- PROBLEM TO WORK ON
From the line with "for name, (base, spread)" to the final line of the records, every line is to be duplicated exactly, both of those lines included.

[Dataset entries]
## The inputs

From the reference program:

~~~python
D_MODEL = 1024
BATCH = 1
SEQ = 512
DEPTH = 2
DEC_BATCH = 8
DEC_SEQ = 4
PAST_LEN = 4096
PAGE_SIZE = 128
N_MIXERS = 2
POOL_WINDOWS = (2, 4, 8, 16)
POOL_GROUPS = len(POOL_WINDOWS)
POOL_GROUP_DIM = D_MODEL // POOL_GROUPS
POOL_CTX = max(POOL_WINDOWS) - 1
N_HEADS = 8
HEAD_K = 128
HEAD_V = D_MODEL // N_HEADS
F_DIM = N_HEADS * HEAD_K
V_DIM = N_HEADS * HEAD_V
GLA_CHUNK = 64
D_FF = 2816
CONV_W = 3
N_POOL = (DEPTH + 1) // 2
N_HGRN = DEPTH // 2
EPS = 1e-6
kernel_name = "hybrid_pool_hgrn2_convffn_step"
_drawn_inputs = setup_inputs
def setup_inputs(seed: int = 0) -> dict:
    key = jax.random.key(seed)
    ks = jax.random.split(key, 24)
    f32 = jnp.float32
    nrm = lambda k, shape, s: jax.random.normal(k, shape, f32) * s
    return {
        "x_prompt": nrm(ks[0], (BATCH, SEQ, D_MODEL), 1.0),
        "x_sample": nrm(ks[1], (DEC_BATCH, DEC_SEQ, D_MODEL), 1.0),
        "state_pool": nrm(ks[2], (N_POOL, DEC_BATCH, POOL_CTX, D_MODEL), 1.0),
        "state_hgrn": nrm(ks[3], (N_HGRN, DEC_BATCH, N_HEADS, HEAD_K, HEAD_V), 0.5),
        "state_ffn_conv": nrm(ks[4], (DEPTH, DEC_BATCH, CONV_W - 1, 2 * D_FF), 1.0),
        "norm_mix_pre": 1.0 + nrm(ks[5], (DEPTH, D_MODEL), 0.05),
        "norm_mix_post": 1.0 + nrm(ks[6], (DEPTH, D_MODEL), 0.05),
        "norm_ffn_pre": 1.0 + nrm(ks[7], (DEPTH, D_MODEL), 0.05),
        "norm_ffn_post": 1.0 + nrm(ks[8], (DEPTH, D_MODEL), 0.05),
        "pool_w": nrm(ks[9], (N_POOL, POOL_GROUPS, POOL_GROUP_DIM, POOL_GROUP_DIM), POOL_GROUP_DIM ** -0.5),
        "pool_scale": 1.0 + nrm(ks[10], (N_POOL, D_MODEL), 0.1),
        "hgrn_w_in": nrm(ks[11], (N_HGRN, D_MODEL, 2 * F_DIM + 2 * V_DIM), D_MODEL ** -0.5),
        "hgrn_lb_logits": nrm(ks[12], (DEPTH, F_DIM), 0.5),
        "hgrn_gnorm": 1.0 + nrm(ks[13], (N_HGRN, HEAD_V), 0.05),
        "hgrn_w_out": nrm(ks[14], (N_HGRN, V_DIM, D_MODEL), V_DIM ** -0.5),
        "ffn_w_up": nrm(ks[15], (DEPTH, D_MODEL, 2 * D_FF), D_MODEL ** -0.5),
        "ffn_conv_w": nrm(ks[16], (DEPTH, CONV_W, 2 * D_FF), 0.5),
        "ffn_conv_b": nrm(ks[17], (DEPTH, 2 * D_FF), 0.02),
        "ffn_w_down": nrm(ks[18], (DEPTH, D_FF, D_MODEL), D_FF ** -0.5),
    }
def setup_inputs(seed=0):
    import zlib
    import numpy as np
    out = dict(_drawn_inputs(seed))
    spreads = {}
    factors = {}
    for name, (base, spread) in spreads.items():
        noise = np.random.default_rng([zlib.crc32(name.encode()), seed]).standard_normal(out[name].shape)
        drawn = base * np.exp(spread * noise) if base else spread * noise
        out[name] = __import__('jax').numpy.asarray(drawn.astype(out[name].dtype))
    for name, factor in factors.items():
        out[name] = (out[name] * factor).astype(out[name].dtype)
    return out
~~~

- COMPLETED TASK
    for name, (base, spread) in spreads.items():
        noise = np.random.default_rng([zlib.crc32(name.encode()), seed]).standard_normal(out[name].shape)
        drawn = base * np.exp(spread * noise) if base else spread * noise
        out[name] = __import__('jax').numpy.asarray(drawn.astype(out[name].dtype))
    for name, factor in factors.items():
        out[name] = (out[name] * factor).astype(out[name].dtype)
    return out
~~~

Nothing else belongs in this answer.